*What is being asked*. Your task is to output, without alteration, each line from the one containing "The version passed" through the final line of the records below.

Exercise data Block Start

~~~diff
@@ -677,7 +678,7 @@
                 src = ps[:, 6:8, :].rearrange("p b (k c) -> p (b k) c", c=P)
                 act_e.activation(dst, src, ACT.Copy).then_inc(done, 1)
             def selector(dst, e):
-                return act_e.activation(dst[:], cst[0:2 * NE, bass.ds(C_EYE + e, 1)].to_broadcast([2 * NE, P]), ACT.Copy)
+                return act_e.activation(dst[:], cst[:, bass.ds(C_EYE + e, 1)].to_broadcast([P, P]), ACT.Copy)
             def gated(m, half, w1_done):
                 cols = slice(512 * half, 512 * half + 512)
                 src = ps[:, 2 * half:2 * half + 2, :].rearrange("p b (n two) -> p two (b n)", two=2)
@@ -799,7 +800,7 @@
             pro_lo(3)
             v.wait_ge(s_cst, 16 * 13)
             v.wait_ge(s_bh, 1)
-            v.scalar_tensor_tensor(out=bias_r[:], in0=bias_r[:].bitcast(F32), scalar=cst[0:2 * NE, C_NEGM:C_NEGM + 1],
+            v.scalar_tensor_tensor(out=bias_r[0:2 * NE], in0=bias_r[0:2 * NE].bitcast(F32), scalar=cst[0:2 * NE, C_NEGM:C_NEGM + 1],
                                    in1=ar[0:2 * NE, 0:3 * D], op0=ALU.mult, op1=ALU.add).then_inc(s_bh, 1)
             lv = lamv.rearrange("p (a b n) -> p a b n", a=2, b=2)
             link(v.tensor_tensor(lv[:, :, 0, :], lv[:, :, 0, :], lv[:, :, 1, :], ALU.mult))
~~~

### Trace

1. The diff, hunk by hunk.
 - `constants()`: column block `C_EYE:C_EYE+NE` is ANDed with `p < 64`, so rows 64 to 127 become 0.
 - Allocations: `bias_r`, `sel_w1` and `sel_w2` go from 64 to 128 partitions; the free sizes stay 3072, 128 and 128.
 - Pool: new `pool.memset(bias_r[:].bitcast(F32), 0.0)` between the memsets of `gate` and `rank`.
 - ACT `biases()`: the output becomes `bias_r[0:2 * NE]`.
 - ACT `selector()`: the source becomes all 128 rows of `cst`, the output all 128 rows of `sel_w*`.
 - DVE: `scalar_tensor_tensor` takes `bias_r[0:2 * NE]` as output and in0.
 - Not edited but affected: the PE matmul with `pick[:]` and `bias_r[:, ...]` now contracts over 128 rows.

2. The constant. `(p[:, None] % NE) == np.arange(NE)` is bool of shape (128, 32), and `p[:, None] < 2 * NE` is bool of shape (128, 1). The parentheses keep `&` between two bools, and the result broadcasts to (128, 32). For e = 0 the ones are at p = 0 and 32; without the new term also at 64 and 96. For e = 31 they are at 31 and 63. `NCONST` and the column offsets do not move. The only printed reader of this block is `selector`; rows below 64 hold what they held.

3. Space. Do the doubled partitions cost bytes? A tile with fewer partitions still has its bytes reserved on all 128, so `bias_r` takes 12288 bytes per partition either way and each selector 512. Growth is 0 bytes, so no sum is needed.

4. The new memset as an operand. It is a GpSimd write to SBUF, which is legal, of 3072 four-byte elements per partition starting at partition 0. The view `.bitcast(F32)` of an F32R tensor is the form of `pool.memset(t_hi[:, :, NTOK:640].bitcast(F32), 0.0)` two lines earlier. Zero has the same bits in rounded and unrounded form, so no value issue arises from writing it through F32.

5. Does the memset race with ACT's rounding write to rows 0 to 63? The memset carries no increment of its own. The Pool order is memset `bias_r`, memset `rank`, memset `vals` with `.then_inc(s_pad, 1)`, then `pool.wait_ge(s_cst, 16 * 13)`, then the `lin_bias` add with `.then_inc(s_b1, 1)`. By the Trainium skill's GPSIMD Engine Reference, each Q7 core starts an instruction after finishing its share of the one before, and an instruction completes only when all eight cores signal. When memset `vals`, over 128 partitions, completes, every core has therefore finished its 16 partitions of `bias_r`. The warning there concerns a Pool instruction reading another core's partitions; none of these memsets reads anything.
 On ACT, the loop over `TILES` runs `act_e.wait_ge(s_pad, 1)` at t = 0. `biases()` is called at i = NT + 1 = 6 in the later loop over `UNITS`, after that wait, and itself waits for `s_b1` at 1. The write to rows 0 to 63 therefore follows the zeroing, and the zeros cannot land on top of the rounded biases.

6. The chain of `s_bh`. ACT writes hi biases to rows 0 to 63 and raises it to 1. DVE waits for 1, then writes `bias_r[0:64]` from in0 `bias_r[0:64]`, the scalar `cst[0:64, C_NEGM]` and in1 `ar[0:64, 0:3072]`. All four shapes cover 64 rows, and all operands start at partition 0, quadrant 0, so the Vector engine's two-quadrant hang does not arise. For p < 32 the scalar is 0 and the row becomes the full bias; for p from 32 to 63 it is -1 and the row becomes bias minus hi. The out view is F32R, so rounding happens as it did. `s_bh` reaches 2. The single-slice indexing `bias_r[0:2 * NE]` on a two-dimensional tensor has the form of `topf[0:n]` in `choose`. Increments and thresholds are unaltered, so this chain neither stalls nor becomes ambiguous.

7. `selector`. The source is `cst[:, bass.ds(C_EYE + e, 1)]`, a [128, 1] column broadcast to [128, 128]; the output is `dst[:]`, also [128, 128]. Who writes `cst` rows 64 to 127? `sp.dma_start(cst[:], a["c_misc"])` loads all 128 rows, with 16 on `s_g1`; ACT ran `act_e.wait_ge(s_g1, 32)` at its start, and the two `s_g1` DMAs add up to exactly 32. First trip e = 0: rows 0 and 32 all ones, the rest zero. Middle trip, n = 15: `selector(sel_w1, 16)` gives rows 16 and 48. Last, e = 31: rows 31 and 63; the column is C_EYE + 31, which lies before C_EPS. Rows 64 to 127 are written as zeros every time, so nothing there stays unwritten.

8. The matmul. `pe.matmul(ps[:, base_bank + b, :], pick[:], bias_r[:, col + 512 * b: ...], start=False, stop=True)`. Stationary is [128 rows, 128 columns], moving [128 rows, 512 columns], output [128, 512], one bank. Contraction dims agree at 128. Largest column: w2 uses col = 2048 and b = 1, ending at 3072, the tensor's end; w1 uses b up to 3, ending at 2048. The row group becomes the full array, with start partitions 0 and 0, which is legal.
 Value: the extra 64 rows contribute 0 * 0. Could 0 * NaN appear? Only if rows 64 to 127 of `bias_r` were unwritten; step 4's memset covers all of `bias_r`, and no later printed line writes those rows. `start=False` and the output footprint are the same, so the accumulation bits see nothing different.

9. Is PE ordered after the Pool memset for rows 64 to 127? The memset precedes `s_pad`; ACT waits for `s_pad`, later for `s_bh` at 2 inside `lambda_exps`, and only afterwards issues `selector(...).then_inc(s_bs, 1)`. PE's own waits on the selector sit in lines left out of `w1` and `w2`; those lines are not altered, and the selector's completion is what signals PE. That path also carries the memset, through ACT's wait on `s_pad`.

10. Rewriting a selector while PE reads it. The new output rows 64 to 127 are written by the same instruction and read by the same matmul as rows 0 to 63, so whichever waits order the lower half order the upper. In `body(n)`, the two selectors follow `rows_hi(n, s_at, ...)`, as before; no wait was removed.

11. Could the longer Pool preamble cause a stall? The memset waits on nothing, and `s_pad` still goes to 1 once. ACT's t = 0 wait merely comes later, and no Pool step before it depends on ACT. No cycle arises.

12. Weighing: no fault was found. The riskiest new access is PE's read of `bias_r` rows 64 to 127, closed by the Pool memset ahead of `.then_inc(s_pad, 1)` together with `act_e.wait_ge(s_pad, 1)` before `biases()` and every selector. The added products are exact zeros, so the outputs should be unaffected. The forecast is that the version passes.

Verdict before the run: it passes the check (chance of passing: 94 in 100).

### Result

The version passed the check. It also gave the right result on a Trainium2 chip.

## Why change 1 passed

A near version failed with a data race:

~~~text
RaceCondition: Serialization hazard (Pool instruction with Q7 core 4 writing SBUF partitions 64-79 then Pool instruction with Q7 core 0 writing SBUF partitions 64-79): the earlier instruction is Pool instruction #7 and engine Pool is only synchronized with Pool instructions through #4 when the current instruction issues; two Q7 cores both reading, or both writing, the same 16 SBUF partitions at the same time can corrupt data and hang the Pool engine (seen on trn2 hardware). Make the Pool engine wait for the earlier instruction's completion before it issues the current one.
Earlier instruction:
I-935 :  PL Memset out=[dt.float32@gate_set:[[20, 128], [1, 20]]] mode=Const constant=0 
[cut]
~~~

Exercise data Block End

*Solution to this problem*.
The version passed the check. It also gave the right result on a Trainium2 chip.

## Why change 1 passed

A near version failed with a data race:

~~~text
RaceCondition: Serialization hazard (Pool instruction with Q7 core 4 writing SBUF partitions 64-79 then Pool instruction with Q7 core 0 writing SBUF partitions 64-79): the earlier instruction is Pool instruction #7 and engine Pool is only synchronized with Pool instructions through #4 when the current instruction issues; two Q7 cores both reading, or both writing, the same 16 SBUF partitions at the same time can corrupt data and hang the Pool engine (seen on trn2 hardware). Make the Pool engine wait for the earlier instruction's completion before it issues the current one.
Earlier instruction:
I-935 :  PL Memset out=[dt.float32@gate_set:[[20, 128], [1, 20]]] mode=Const constant=0 
[cut]
~~~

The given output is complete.